◆ TASK DESCRIPTION ◆
Please print only the top portion of the entries below, ending with the line that contains "MLSTM_CHUNK = 64", exactly as written.

:: MATERIAL PROVIDED ::

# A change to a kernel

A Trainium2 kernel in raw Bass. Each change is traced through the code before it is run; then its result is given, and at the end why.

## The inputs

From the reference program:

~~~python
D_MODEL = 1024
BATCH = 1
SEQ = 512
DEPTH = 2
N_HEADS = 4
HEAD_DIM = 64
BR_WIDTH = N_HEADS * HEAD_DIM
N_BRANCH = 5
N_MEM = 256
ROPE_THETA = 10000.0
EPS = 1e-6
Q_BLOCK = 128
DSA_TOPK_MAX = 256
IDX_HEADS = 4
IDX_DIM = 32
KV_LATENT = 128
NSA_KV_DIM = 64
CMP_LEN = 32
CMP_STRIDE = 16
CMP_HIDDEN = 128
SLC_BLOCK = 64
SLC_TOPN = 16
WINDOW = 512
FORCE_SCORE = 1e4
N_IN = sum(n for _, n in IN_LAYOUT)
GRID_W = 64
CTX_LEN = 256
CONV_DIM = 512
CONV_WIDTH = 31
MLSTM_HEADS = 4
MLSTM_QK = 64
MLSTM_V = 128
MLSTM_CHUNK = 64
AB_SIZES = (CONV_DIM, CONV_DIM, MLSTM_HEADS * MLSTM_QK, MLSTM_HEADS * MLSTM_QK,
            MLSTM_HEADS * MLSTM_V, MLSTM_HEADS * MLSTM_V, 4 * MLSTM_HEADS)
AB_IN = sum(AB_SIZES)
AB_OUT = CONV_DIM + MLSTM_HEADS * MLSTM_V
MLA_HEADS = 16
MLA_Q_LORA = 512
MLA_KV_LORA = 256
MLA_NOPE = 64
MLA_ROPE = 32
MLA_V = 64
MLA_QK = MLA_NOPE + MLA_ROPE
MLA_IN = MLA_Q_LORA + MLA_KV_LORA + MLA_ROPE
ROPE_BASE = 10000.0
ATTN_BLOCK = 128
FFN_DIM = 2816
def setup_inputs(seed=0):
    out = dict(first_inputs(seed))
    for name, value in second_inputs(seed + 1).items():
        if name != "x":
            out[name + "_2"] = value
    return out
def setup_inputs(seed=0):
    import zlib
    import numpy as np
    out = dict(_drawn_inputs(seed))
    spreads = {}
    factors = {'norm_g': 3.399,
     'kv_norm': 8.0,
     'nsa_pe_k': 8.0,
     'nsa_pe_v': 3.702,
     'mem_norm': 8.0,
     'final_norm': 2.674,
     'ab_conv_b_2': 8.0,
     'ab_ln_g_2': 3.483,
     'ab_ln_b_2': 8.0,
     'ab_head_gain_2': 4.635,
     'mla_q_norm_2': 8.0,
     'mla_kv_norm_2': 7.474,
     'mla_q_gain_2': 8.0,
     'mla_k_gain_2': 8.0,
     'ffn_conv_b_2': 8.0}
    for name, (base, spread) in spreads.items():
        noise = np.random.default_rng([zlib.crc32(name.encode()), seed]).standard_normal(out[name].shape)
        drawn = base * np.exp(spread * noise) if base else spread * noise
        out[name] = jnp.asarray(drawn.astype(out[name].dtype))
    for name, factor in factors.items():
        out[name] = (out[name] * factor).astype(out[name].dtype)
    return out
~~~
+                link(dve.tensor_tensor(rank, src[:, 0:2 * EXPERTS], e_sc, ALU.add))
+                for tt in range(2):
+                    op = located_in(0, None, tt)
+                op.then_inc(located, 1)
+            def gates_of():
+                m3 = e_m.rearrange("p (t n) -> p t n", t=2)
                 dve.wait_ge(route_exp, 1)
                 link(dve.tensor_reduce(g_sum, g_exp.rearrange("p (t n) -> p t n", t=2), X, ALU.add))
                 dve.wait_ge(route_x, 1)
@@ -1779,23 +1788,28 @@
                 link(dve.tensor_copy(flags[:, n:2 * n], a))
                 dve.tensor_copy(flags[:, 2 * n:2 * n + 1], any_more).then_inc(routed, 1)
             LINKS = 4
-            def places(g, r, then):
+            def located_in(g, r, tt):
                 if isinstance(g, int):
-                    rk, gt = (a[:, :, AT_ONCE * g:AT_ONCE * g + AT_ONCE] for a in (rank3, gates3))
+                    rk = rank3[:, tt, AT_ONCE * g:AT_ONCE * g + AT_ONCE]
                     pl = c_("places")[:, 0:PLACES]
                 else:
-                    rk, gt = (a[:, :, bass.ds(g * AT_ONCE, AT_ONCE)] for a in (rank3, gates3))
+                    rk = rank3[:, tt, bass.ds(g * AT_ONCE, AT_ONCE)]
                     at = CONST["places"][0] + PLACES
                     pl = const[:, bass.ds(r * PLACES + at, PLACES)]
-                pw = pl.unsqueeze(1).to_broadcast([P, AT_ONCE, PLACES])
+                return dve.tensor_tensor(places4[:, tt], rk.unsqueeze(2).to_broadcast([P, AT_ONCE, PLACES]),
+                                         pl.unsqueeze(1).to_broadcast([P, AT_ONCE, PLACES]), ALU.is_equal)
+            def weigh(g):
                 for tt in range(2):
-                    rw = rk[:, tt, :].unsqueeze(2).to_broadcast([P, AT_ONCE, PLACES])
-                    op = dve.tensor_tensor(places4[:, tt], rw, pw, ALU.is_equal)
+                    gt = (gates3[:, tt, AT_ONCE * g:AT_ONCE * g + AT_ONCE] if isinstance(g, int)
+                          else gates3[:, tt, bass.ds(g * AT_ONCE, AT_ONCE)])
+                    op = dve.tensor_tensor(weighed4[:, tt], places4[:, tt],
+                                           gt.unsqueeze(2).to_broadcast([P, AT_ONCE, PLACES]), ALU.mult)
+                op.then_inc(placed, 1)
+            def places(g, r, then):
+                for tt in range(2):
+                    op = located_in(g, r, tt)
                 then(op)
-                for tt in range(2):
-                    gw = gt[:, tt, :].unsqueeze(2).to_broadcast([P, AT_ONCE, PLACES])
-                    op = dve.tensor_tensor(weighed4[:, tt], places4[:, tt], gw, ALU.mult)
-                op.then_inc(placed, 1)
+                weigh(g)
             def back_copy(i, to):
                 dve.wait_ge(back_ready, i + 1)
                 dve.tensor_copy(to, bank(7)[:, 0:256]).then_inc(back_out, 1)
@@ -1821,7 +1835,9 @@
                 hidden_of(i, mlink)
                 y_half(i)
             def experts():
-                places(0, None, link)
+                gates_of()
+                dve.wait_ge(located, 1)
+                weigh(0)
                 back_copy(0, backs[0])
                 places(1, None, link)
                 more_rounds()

:::

◆ EXPECTED ANSWER ◆
# A change to a kernel

A Trainium2 kernel in raw Bass. Each change is traced through the code before it is run; then its result is given, and at the end why.

## The inputs

From the reference program:

~~~python
D_MODEL = 1024
BATCH = 1
SEQ = 512
DEPTH = 2
N_HEADS = 4
HEAD_DIM = 64
BR_WIDTH = N_HEADS * HEAD_DIM
N_BRANCH = 5
N_MEM = 256
ROPE_THETA = 10000.0
EPS = 1e-6
Q_BLOCK = 128
DSA_TOPK_MAX = 256
IDX_HEADS = 4
IDX_DIM = 32
KV_LATENT = 128
NSA_KV_DIM = 64
CMP_LEN = 32
CMP_STRIDE = 16
CMP_HIDDEN = 128
SLC_BLOCK = 64
SLC_TOPN = 16
WINDOW = 512
FORCE_SCORE = 1e4
N_IN = sum(n for _, n in IN_LAYOUT)
GRID_W = 64
CTX_LEN = 256
CONV_DIM = 512
CONV_WIDTH = 31
MLSTM_HEADS = 4
MLSTM_QK = 64
MLSTM_V = 128
MLSTM_CHUNK = 64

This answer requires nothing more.